/---

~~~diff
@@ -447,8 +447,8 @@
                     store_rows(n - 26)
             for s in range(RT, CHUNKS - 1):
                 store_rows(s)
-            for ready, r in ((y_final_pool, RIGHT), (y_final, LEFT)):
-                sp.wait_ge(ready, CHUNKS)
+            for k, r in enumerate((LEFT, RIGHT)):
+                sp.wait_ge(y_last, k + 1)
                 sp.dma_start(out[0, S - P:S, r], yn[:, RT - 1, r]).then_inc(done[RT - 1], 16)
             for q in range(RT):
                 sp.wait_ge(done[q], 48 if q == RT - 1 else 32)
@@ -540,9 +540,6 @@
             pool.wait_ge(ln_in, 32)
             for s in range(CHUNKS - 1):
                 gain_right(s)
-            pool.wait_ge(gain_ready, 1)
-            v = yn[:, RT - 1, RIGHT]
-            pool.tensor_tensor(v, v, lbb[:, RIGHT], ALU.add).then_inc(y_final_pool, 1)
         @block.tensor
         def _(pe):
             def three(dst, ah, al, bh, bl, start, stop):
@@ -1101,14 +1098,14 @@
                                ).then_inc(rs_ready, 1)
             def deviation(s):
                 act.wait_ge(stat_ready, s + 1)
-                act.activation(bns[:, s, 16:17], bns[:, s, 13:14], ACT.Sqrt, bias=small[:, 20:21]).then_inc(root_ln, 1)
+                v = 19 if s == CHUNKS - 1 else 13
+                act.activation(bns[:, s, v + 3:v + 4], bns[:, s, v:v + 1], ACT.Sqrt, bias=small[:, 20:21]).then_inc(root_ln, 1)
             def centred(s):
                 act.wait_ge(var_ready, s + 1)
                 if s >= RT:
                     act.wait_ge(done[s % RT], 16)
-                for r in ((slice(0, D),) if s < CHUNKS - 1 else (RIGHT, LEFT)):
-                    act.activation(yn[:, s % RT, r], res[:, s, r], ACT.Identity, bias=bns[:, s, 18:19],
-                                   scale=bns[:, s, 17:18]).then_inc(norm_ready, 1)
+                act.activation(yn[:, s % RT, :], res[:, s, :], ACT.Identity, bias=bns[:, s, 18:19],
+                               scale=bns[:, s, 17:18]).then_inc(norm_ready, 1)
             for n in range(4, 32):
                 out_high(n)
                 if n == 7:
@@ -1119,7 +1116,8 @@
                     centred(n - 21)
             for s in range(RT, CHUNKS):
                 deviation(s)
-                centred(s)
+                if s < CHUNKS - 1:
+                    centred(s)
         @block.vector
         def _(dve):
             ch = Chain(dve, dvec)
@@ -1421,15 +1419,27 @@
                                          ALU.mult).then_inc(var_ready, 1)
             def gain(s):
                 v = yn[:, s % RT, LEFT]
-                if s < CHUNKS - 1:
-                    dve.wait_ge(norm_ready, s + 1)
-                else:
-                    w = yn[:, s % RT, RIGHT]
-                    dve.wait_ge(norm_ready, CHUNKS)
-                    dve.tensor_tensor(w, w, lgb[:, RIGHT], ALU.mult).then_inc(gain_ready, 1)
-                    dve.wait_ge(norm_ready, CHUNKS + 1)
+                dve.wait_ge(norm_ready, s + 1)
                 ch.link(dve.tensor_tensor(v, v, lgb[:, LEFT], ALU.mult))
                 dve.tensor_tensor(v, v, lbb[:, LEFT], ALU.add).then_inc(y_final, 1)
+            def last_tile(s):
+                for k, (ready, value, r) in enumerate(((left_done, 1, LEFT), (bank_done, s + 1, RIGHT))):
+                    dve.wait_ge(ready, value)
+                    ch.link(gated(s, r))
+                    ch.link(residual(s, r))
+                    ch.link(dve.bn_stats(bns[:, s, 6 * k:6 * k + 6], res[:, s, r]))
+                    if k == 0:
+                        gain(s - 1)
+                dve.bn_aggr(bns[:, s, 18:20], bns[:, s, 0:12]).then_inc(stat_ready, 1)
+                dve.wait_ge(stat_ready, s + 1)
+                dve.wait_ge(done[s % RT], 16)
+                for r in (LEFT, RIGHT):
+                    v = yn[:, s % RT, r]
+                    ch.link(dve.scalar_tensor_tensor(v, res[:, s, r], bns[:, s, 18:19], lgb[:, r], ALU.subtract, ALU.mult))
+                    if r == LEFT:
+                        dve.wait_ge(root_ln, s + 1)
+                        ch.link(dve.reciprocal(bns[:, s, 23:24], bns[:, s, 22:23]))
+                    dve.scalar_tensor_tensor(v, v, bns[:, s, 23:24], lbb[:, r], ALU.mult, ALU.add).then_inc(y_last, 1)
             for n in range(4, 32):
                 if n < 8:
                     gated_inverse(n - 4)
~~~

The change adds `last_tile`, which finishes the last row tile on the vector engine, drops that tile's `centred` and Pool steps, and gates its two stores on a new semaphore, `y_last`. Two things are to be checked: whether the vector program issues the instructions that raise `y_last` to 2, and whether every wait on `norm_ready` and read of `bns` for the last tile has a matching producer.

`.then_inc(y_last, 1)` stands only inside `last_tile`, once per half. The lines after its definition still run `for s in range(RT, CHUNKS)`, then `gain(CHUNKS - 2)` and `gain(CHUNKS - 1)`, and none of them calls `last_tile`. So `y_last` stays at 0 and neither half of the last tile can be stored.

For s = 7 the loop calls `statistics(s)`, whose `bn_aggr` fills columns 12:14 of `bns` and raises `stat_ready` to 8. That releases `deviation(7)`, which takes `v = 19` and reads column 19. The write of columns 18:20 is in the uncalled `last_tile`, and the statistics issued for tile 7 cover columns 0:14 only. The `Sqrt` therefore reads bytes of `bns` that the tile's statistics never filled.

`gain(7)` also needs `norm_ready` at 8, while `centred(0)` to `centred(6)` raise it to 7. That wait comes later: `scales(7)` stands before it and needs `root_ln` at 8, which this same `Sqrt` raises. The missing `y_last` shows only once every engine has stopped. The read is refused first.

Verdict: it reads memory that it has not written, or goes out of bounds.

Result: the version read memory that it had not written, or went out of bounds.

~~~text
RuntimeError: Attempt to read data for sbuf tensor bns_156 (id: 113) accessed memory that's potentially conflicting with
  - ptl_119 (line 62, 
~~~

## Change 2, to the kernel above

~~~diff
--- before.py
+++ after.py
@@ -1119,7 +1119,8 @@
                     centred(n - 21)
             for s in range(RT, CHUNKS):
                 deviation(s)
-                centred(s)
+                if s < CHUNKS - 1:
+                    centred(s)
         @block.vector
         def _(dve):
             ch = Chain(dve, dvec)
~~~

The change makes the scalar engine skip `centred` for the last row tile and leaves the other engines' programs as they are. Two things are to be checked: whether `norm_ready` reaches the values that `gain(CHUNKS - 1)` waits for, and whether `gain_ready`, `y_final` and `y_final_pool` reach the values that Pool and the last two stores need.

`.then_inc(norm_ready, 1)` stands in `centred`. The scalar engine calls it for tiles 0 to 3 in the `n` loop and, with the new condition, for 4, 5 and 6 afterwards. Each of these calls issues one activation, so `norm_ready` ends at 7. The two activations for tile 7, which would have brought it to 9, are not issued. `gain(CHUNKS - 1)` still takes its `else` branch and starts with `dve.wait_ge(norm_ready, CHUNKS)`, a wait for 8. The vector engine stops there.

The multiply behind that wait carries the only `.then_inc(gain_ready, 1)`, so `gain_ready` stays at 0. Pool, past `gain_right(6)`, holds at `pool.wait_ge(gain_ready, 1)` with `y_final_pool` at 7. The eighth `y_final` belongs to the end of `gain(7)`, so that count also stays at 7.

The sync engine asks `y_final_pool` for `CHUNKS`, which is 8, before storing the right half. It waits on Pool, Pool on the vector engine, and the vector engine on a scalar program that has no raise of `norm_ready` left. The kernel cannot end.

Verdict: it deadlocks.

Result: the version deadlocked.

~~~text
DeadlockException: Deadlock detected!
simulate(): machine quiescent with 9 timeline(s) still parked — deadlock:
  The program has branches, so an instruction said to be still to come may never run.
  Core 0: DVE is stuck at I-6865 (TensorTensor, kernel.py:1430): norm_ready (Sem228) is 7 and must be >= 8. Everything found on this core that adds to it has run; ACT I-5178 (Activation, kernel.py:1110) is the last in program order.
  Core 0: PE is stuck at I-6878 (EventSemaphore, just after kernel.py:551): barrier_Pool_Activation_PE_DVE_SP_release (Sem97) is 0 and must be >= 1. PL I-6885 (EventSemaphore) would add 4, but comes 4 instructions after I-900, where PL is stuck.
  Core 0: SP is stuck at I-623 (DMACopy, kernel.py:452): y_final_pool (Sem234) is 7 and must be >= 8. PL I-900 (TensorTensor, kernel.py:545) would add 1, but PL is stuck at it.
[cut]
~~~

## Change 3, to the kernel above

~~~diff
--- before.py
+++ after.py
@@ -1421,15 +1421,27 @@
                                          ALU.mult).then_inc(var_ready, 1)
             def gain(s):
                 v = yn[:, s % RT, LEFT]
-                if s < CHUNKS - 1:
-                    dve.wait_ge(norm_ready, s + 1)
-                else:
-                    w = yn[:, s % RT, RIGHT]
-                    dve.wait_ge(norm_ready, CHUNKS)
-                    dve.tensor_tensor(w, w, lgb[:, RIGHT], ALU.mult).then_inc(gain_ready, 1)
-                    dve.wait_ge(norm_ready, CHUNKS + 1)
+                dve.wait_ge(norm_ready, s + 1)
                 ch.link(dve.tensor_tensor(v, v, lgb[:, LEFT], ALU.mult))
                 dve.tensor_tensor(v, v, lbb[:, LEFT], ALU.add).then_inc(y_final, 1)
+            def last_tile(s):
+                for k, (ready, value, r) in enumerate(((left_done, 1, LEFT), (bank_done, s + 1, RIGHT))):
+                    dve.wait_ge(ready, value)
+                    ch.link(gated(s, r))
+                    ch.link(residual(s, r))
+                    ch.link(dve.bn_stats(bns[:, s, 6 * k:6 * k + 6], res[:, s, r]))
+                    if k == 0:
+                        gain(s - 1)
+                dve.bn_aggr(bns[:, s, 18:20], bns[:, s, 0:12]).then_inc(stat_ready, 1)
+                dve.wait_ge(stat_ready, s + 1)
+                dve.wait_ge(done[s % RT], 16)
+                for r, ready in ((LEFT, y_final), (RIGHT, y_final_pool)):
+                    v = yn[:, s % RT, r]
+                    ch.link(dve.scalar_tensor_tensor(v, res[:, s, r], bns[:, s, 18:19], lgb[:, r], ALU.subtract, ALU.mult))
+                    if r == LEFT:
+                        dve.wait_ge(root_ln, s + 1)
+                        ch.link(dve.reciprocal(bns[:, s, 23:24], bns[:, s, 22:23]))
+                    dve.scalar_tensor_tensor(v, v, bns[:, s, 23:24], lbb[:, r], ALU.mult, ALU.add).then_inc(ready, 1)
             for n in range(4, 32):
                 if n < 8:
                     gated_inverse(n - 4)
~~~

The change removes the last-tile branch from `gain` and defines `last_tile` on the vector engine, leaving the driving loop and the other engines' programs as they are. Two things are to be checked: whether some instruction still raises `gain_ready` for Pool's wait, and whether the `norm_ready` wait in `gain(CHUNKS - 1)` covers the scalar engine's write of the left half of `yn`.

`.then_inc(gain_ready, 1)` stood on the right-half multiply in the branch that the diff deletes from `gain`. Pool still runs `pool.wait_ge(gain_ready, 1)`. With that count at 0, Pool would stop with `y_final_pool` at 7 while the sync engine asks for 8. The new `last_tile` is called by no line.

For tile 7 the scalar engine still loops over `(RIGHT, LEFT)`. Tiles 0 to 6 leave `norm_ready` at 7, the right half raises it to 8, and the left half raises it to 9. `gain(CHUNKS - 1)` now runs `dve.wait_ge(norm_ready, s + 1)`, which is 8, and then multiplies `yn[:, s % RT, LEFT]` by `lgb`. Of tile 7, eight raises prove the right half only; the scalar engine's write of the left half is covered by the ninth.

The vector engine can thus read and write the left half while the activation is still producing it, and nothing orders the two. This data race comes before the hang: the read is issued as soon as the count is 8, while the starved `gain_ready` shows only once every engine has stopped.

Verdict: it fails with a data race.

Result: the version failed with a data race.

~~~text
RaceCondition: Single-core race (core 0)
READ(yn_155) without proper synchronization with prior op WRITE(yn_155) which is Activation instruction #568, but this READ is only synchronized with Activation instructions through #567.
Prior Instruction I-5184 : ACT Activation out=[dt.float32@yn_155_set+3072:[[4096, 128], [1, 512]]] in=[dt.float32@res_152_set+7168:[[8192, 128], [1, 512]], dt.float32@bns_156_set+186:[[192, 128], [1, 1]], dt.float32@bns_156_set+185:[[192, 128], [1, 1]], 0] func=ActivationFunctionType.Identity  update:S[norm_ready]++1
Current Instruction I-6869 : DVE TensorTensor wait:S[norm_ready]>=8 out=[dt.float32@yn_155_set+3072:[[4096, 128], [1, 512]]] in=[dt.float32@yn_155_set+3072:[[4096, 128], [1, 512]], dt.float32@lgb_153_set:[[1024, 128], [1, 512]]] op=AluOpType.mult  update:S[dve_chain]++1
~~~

\---
/---

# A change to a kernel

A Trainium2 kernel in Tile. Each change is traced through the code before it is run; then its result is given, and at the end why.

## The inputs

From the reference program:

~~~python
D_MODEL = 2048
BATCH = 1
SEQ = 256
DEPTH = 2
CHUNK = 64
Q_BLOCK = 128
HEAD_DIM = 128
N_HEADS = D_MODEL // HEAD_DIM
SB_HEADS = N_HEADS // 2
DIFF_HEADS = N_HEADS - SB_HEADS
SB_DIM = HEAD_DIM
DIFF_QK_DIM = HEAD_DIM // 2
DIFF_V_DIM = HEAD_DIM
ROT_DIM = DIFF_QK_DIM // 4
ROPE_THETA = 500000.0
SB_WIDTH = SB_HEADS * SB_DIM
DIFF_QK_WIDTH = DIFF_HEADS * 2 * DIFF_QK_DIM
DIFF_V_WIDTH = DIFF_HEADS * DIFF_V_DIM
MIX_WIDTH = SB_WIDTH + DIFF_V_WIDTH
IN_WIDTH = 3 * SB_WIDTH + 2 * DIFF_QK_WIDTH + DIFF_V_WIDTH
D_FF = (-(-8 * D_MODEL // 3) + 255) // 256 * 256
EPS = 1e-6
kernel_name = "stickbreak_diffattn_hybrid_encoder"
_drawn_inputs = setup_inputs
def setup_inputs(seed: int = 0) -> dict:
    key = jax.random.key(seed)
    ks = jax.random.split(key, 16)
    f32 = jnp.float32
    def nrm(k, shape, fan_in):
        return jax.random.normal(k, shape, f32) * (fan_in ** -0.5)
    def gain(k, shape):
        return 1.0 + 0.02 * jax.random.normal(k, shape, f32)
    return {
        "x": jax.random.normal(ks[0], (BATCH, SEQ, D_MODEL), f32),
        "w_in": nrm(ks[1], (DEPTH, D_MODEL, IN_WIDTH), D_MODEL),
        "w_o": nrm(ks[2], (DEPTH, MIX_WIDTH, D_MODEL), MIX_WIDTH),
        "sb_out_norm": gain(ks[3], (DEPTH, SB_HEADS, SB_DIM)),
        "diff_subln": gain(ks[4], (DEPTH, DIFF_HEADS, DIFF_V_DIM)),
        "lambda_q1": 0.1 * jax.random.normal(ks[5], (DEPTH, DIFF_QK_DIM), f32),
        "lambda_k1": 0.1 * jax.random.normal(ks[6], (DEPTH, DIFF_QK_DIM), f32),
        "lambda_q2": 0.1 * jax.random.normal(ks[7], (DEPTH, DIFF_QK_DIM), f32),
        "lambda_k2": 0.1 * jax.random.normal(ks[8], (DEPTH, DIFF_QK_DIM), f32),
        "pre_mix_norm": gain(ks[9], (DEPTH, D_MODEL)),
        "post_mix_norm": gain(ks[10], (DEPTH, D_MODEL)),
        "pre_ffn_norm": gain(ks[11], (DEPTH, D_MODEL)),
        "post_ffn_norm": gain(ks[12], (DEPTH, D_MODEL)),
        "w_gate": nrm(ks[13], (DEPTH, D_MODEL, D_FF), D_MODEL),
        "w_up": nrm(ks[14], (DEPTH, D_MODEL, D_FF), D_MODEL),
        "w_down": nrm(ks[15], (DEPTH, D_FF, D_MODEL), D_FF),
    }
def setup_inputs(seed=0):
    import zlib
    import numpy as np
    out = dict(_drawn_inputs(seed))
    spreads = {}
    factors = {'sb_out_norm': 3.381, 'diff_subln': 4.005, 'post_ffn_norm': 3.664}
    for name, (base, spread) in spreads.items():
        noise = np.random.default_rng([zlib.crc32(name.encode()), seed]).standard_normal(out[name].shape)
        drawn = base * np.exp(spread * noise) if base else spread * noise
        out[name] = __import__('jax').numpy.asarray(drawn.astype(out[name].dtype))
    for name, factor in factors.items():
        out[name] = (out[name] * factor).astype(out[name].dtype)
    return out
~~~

\---

Description of the task:
If a line of the records holds the word "bounds", count it; report only the total.

Response for this exercise:
2